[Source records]

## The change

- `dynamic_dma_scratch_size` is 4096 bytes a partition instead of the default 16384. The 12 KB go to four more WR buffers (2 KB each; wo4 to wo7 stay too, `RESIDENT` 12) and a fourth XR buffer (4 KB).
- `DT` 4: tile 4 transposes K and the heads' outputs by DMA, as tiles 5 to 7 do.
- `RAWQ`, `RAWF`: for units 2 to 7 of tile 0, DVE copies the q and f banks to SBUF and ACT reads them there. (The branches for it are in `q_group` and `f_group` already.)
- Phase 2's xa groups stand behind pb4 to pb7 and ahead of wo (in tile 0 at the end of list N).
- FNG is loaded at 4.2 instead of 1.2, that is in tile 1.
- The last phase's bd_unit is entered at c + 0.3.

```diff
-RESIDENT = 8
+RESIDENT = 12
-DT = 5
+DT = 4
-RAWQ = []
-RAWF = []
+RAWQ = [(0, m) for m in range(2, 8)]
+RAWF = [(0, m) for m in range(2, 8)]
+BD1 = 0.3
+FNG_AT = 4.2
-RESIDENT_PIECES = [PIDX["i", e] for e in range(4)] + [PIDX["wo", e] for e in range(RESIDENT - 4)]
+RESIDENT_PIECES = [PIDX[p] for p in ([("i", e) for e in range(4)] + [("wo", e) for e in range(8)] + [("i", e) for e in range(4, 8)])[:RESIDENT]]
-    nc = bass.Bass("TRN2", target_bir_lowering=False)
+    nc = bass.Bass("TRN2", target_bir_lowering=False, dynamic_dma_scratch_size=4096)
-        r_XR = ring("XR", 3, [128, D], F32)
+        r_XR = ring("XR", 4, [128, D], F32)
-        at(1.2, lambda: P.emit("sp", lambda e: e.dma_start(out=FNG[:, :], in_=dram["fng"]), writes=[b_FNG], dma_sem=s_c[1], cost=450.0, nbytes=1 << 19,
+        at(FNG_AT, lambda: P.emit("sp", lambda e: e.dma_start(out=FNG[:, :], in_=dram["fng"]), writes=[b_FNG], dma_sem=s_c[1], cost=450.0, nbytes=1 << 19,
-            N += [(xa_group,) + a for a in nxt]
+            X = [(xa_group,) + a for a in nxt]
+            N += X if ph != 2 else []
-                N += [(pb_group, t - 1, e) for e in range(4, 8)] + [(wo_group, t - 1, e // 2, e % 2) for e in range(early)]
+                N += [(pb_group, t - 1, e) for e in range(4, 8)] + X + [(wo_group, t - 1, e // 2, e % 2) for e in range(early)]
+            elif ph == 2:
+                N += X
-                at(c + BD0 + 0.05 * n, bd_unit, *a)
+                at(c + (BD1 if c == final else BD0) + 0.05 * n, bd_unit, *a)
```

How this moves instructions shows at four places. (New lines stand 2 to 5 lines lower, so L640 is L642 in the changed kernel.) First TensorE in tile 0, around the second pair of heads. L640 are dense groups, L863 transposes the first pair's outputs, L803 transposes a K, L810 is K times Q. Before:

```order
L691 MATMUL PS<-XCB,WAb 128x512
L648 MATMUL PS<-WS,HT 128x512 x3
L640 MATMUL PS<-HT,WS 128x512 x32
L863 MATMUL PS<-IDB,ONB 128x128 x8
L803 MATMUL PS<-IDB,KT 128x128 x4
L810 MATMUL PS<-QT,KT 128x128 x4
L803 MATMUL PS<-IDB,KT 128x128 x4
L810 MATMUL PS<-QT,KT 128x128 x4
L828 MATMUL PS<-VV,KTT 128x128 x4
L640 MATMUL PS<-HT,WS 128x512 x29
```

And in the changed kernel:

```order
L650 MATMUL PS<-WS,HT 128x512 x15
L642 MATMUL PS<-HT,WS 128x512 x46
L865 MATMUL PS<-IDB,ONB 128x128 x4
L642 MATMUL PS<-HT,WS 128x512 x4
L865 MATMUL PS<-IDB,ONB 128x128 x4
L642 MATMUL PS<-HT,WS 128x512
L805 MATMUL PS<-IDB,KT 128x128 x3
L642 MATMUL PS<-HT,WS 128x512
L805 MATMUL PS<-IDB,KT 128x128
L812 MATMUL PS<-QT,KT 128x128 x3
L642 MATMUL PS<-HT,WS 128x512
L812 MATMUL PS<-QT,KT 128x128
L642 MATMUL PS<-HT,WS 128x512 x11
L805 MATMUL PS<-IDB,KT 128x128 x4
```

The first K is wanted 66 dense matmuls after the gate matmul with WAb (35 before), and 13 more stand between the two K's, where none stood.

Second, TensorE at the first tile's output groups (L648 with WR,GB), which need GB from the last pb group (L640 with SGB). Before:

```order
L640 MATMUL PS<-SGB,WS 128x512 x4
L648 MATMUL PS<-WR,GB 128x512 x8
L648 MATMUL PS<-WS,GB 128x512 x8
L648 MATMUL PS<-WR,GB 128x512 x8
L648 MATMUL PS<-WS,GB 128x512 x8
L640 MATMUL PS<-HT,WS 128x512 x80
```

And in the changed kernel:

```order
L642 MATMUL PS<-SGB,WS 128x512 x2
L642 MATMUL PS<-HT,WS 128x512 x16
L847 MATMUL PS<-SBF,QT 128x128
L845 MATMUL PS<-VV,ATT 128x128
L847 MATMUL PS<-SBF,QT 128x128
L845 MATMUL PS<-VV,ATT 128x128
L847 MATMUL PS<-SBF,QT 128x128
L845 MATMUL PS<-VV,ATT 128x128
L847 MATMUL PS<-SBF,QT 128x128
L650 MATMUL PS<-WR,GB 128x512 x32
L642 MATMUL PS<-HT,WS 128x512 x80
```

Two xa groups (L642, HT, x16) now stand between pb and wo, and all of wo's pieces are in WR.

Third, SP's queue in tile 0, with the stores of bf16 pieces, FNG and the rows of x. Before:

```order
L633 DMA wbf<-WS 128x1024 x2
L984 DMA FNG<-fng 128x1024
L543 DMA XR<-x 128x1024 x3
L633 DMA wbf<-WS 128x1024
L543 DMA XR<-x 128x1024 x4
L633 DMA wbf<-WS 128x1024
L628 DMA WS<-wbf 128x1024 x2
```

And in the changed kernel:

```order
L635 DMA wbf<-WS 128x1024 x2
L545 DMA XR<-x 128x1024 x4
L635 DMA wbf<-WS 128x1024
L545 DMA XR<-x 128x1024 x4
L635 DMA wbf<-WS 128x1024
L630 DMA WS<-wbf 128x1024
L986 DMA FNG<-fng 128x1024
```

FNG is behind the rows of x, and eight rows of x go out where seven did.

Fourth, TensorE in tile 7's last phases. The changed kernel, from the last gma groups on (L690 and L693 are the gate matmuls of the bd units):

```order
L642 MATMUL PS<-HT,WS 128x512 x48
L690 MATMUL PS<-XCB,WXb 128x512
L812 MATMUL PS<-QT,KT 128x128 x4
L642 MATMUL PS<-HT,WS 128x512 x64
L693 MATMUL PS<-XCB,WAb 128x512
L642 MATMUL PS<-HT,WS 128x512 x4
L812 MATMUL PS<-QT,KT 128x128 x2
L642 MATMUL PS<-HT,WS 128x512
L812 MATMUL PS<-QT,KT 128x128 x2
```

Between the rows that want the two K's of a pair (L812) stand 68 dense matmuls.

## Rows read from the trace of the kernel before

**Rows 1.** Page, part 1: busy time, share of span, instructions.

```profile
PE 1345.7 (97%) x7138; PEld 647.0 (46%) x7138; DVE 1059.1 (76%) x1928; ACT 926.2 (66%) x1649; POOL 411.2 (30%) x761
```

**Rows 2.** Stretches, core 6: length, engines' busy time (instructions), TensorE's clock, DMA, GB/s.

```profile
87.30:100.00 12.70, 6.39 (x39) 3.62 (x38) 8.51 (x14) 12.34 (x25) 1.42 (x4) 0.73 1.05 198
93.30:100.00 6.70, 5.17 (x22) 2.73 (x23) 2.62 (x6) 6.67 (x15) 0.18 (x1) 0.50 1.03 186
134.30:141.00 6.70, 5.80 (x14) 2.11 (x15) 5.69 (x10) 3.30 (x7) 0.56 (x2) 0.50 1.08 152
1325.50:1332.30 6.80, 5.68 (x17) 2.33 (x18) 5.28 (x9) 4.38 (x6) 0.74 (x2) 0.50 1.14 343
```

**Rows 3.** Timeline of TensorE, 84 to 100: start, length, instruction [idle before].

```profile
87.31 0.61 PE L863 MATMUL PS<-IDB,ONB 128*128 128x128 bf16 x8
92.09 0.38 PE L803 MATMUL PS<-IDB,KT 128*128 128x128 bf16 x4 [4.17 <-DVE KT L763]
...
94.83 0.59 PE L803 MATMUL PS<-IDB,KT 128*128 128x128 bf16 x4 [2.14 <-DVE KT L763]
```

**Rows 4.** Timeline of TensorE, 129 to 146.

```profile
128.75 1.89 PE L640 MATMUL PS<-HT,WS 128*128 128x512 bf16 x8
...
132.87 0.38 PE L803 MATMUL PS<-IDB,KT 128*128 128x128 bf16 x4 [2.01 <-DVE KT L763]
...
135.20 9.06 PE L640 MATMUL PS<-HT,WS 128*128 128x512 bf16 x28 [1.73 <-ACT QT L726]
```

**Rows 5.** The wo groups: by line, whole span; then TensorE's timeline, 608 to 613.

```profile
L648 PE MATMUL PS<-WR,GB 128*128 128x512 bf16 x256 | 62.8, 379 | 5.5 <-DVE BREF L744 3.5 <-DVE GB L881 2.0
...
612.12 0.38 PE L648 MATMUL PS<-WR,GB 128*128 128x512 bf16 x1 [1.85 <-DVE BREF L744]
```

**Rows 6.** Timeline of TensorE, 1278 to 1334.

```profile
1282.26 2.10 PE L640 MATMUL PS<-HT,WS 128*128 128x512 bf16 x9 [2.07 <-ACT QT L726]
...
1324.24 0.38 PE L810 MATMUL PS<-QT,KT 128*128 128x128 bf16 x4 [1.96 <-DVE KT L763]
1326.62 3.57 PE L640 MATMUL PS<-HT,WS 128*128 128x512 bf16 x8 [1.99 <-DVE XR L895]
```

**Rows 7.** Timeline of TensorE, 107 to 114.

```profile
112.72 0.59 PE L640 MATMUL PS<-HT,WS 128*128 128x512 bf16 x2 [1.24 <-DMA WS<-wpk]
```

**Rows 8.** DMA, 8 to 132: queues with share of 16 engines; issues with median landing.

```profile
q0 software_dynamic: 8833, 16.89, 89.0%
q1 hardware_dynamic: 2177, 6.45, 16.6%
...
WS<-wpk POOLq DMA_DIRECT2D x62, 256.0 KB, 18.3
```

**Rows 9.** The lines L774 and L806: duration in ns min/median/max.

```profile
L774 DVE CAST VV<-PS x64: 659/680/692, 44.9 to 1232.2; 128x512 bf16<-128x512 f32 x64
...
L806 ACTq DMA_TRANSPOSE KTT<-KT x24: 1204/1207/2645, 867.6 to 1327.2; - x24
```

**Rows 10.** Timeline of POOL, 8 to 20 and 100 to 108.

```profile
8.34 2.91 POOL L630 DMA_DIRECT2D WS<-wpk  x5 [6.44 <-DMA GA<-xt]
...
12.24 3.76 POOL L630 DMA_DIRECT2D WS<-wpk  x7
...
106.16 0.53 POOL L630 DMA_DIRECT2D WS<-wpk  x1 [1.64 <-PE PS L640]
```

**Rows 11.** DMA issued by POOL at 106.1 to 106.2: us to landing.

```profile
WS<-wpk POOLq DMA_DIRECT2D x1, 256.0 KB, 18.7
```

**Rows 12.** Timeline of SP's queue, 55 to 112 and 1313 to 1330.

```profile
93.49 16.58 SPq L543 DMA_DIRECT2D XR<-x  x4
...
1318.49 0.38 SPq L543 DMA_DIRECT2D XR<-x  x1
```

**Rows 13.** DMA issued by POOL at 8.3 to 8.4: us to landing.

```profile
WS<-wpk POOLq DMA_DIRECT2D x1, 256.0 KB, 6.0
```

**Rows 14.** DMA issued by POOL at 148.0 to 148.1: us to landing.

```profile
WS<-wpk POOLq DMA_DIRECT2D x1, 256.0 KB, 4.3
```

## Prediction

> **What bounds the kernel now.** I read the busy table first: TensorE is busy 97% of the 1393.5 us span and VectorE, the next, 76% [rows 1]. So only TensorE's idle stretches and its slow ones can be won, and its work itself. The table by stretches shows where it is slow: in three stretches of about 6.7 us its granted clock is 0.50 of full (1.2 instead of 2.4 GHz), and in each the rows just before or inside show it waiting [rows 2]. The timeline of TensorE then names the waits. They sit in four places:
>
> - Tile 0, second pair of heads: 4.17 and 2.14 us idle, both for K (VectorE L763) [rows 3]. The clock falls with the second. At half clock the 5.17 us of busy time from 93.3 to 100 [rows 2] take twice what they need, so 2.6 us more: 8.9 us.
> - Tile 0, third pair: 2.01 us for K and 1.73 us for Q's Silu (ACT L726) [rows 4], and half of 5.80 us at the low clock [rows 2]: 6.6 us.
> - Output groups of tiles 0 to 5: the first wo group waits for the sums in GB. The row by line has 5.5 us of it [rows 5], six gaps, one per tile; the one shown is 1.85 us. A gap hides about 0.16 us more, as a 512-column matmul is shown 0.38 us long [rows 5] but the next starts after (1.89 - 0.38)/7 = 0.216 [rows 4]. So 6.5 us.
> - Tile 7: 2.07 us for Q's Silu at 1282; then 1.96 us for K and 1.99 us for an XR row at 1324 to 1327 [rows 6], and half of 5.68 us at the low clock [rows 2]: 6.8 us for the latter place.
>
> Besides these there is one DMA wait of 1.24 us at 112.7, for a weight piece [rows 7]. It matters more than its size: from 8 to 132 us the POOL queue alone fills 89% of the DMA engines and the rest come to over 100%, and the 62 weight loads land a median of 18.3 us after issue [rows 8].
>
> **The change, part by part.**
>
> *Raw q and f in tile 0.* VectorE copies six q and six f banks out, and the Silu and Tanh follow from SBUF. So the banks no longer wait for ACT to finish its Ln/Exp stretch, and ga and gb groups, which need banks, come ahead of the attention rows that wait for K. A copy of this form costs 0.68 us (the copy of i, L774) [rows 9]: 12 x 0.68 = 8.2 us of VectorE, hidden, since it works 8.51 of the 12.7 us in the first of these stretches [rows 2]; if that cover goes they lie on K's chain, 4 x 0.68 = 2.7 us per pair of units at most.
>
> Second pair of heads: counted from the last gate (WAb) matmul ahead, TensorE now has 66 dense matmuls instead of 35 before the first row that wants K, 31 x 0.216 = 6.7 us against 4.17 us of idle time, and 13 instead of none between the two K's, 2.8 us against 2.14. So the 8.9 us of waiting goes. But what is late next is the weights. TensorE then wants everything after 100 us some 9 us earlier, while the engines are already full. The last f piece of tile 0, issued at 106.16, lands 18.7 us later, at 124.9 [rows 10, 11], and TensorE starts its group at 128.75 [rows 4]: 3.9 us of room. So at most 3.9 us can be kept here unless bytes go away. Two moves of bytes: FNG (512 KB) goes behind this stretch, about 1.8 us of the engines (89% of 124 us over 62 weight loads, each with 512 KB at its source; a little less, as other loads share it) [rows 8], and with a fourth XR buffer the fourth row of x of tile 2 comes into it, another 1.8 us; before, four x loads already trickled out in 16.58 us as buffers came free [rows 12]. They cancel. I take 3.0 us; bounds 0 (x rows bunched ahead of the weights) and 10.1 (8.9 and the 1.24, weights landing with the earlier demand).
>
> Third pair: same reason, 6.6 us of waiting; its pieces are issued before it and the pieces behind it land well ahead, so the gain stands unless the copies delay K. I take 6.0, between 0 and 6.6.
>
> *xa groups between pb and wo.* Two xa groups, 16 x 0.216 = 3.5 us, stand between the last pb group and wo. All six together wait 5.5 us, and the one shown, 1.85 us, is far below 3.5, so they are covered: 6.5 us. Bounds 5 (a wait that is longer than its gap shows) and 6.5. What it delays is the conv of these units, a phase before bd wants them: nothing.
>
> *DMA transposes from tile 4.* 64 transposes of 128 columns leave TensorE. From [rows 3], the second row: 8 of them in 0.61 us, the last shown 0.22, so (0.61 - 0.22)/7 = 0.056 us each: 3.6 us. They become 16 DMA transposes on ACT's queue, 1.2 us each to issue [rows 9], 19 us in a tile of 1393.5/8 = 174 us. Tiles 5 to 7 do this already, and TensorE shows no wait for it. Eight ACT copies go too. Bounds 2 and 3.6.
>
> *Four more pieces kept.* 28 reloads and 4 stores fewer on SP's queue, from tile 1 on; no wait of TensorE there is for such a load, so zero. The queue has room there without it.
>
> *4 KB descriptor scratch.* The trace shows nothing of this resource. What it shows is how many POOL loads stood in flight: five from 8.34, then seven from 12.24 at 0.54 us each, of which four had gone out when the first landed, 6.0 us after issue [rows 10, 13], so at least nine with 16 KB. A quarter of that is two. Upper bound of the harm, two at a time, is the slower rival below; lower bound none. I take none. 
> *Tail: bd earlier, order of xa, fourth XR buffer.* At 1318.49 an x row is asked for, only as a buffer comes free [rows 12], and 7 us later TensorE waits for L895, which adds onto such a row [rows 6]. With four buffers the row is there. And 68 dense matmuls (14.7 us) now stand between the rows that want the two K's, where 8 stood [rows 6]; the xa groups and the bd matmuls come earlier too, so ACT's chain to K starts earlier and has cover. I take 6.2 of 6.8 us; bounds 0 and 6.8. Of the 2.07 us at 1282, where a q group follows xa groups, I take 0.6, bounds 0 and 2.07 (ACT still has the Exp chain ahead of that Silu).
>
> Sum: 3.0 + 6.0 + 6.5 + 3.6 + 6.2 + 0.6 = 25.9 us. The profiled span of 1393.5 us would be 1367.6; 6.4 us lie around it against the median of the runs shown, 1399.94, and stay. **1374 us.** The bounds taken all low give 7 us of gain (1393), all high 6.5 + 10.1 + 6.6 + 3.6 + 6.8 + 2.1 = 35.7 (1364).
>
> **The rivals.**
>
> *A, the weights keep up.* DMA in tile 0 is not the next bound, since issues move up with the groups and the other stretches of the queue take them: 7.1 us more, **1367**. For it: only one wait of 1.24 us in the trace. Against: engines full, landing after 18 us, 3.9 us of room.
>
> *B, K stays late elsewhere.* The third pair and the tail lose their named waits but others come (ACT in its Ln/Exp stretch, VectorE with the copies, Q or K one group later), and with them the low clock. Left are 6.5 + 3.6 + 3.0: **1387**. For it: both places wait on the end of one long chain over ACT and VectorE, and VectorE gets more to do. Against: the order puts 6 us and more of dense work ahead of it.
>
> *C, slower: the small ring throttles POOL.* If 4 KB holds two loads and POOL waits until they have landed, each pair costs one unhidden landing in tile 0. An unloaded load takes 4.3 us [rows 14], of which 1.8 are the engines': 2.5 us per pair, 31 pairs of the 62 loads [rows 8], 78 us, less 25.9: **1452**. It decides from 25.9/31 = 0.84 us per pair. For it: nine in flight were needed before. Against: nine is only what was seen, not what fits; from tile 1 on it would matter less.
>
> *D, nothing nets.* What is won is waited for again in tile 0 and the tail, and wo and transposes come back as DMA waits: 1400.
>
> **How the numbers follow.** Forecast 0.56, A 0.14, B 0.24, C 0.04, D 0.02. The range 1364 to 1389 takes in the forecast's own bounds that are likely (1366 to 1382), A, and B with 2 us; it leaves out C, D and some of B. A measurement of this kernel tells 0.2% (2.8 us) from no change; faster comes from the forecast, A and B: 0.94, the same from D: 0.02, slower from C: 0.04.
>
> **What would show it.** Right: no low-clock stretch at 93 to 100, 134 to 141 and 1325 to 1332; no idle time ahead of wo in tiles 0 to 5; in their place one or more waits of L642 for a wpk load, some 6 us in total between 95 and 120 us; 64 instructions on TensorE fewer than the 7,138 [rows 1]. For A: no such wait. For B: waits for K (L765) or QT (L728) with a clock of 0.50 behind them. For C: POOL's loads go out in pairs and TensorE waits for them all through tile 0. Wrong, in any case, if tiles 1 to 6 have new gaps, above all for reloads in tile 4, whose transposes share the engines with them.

#### Work task
Which lines in the records contain the word "RAWQ"? Copy each one.

#### Task solution
- `RAWQ`, `RAWF`: for units 2 to 7 of tile 0, DVE copies the q and f banks to SBUF and ACT reads them there. (The branches for it are in `q_group` and `f_group` already.)
-RAWQ = []
+RAWQ = [(0, m) for m in range(2, 8)]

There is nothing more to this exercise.